* **Required work**
Repeat every record exactly as given.

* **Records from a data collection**
---------------

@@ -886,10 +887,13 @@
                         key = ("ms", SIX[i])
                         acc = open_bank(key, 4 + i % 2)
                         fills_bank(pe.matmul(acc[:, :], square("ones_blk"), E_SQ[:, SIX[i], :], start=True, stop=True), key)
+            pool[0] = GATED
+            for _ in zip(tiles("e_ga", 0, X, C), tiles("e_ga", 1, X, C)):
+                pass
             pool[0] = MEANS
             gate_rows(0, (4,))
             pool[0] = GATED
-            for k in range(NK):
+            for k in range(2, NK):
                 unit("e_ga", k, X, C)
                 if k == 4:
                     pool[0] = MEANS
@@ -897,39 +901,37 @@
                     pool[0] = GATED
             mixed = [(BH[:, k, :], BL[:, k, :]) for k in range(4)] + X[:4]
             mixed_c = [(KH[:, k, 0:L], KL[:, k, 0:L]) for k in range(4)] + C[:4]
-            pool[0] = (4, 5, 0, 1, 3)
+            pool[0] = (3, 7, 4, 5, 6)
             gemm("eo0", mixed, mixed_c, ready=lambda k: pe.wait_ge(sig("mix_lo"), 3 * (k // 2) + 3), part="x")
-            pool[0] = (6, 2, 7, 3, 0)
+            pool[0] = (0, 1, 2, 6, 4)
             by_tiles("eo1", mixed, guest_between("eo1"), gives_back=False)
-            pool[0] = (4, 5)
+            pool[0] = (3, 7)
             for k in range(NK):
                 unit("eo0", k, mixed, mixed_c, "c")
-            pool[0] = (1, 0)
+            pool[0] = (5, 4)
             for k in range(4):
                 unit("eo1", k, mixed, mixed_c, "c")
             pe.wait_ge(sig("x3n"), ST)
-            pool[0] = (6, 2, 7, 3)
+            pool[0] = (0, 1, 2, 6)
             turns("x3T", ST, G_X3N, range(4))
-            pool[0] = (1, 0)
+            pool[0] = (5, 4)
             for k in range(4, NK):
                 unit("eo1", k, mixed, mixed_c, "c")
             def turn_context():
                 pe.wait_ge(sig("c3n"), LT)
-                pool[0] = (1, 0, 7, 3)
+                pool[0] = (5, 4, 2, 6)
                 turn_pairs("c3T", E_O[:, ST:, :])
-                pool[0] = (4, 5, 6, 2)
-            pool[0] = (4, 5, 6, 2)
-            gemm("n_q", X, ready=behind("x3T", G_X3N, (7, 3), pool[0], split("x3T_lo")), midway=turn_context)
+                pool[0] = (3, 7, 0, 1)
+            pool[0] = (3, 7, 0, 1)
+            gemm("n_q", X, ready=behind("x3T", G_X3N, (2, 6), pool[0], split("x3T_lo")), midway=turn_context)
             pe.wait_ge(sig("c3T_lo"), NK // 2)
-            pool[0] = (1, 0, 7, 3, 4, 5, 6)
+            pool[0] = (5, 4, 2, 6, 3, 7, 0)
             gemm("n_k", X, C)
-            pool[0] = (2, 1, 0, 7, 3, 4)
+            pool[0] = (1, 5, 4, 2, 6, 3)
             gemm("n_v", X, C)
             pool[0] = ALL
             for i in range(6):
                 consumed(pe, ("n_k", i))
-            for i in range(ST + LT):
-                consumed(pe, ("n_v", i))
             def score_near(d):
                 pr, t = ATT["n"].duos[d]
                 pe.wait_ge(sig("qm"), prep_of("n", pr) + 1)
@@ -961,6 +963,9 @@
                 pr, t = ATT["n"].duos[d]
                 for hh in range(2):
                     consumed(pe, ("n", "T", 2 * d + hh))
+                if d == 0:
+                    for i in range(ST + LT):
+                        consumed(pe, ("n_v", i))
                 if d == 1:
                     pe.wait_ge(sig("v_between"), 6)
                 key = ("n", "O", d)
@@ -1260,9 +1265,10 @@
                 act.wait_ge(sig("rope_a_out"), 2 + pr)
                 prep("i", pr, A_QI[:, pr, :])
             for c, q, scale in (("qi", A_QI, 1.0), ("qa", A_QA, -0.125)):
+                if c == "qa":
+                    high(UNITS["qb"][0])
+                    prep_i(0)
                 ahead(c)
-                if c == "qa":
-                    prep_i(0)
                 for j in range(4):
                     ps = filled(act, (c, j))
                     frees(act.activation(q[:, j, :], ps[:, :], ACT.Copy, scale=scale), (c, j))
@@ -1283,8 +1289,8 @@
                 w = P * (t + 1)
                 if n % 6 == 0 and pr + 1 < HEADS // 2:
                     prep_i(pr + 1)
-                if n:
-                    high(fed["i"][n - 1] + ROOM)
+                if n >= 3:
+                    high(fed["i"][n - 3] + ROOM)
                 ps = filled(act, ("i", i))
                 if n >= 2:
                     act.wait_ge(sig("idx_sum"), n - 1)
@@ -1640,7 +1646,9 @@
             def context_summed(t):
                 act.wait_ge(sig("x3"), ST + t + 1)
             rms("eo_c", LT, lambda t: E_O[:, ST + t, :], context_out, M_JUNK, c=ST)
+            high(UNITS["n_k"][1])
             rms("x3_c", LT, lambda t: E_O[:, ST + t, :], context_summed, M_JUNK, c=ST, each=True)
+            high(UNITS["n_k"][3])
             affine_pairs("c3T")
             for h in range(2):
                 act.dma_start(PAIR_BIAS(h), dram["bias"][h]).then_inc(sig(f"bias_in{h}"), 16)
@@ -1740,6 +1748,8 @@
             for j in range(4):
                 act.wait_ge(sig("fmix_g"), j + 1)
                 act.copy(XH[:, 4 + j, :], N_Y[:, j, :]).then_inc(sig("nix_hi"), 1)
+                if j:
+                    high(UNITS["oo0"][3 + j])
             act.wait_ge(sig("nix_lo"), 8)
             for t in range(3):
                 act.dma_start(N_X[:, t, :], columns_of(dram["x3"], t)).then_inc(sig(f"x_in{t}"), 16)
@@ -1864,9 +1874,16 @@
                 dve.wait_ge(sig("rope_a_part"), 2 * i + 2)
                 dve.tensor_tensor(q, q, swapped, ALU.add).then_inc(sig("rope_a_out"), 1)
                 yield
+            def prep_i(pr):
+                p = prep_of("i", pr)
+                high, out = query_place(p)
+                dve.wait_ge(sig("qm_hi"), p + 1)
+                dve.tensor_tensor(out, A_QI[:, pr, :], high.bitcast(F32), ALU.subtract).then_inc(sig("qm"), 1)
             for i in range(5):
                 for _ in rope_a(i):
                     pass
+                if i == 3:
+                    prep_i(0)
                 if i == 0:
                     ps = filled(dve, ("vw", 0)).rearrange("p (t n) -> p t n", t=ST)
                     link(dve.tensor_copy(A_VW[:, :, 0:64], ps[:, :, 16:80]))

---------------

* **Written answer**
@@ -886,10 +887,13 @@
                         key = ("ms", SIX[i])
                         acc = open_bank(key, 4 + i % 2)
                         fills_bank(pe.matmul(acc[:, :], square("ones_blk"), E_SQ[:, SIX[i], :], start=True, stop=True), key)
+            pool[0] = GATED
+            for _ in zip(tiles("e_ga", 0, X, C), tiles("e_ga", 1, X, C)):
+                pass
             pool[0] = MEANS
             gate_rows(0, (4,))
             pool[0] = GATED
-            for k in range(NK):
+            for k in range(2, NK):
                 unit("e_ga", k, X, C)
                 if k == 4:
                     pool[0] = MEANS
@@ -897,39 +901,37 @@
                     pool[0] = GATED
             mixed = [(BH[:, k, :], BL[:, k, :]) for k in range(4)] + X[:4]
             mixed_c = [(KH[:, k, 0:L], KL[:, k, 0:L]) for k in range(4)] + C[:4]
-            pool[0] = (4, 5, 0, 1, 3)
+            pool[0] = (3, 7, 4, 5, 6)
             gemm("eo0", mixed, mixed_c, ready=lambda k: pe.wait_ge(sig("mix_lo"), 3 * (k // 2) + 3), part="x")
-            pool[0] = (6, 2, 7, 3, 0)
+            pool[0] = (0, 1, 2, 6, 4)
             by_tiles("eo1", mixed, guest_between("eo1"), gives_back=False)
-            pool[0] = (4, 5)
+            pool[0] = (3, 7)
             for k in range(NK):
                 unit("eo0", k, mixed, mixed_c, "c")
-            pool[0] = (1, 0)
+            pool[0] = (5, 4)
             for k in range(4):
                 unit("eo1", k, mixed, mixed_c, "c")
             pe.wait_ge(sig("x3n"), ST)
-            pool[0] = (6, 2, 7, 3)
+            pool[0] = (0, 1, 2, 6)
             turns("x3T", ST, G_X3N, range(4))
-            pool[0] = (1, 0)
+            pool[0] = (5, 4)
             for k in range(4, NK):
                 unit("eo1", k, mixed, mixed_c, "c")
             def turn_context():
                 pe.wait_ge(sig("c3n"), LT)
-                pool[0] = (1, 0, 7, 3)
+                pool[0] = (5, 4, 2, 6)
                 turn_pairs("c3T", E_O[:, ST:, :])
-                pool[0] = (4, 5, 6, 2)
-            pool[0] = (4, 5, 6, 2)
-            gemm("n_q", X, ready=behind("x3T", G_X3N, (7, 3), pool[0], split("x3T_lo")), midway=turn_context)
+                pool[0] = (3, 7, 0, 1)
+            pool[0] = (3, 7, 0, 1)
+            gemm("n_q", X, ready=behind("x3T", G_X3N, (2, 6), pool[0], split("x3T_lo")), midway=turn_context)
             pe.wait_ge(sig("c3T_lo"), NK // 2)
-            pool[0] = (1, 0, 7, 3, 4, 5, 6)
+            pool[0] = (5, 4, 2, 6, 3, 7, 0)
             gemm("n_k", X, C)
-            pool[0] = (2, 1, 0, 7, 3, 4)
+            pool[0] = (1, 5, 4, 2, 6, 3)
             gemm("n_v", X, C)
             pool[0] = ALL
             for i in range(6):
                 consumed(pe, ("n_k", i))
-            for i in range(ST + LT):
-                consumed(pe, ("n_v", i))
             def score_near(d):
                 pr, t = ATT["n"].duos[d]
                 pe.wait_ge(sig("qm"), prep_of("n", pr) + 1)
@@ -961,6 +963,9 @@
                 pr, t = ATT["n"].duos[d]
                 for hh in range(2):
                     consumed(pe, ("n", "T", 2 * d + hh))
+                if d == 0:
+                    for i in range(ST + LT):
+                        consumed(pe, ("n_v", i))
                 if d == 1:
                     pe.wait_ge(sig("v_between"), 6)
                 key = ("n", "O", d)
@@ -1260,9 +1265,10 @@
                 act.wait_ge(sig("rope_a_out"), 2 + pr)
                 prep("i", pr, A_QI[:, pr, :])
             for c, q, scale in (("qi", A_QI, 1.0), ("qa", A_QA, -0.125)):
+                if c == "qa":
+                    high(UNITS["qb"][0])
+                    prep_i(0)
                 ahead(c)
-                if c == "qa":
-                    prep_i(0)
                 for j in range(4):
                     ps = filled(act, (c, j))
                     frees(act.activation(q[:, j, :], ps[:, :], ACT.Copy, scale=scale), (c, j))
@@ -1283,8 +1289,8 @@
                 w = P * (t + 1)
                 if n % 6 == 0 and pr + 1 < HEADS // 2:
                     prep_i(pr + 1)
-                if n:
-                    high(fed["i"][n - 1] + ROOM)
+                if n >= 3:
+                    high(fed["i"][n - 3] + ROOM)
                 ps = filled(act, ("i", i))
                 if n >= 2:
                     act.wait_ge(sig("idx_sum"), n - 1)
@@ -1640,7 +1646,9 @@
             def context_summed(t):
                 act.wait_ge(sig("x3"), ST + t + 1)
             rms("eo_c", LT, lambda t: E_O[:, ST + t, :], context_out, M_JUNK, c=ST)
+            high(UNITS["n_k"][1])
             rms("x3_c", LT, lambda t: E_O[:, ST + t, :], context_summed, M_JUNK, c=ST, each=True)
+            high(UNITS["n_k"][3])
             affine_pairs("c3T")
             for h in range(2):
                 act.dma_start(PAIR_BIAS(h), dram["bias"][h]).then_inc(sig(f"bias_in{h}"), 16)
@@ -1740,6 +1748,8 @@
             for j in range(4):
                 act.wait_ge(sig("fmix_g"), j + 1)
                 act.copy(XH[:, 4 + j, :], N_Y[:, j, :]).then_inc(sig("nix_hi"), 1)
+                if j:
+                    high(UNITS["oo0"][3 + j])
             act.wait_ge(sig("nix_lo"), 8)
             for t in range(3):
                 act.dma_start(N_X[:, t, :], columns_of(dram["x3"], t)).then_inc(sig(f"x_in{t}"), 16)
@@ -1864,9 +1874,16 @@
                 dve.wait_ge(sig("rope_a_part"), 2 * i + 2)
                 dve.tensor_tensor(q, q, swapped, ALU.add).then_inc(sig("rope_a_out"), 1)
                 yield
+            def prep_i(pr):
+                p = prep_of("i", pr)
+                high, out = query_place(p)
+                dve.wait_ge(sig("qm_hi"), p + 1)
+                dve.tensor_tensor(out, A_QI[:, pr, :], high.bitcast(F32), ALU.subtract).then_inc(sig("qm"), 1)
             for i in range(5):
                 for _ in rope_a(i):
                     pass
+                if i == 3:
+                    prep_i(0)
                 if i == 0:
                     ps = filled(dve, ("vw", 0)).rearrange("p (t n) -> p t n", t=ST)
                     link(dve.tensor_copy(A_VW[:, :, 0:64], ps[:, :, 16:80]))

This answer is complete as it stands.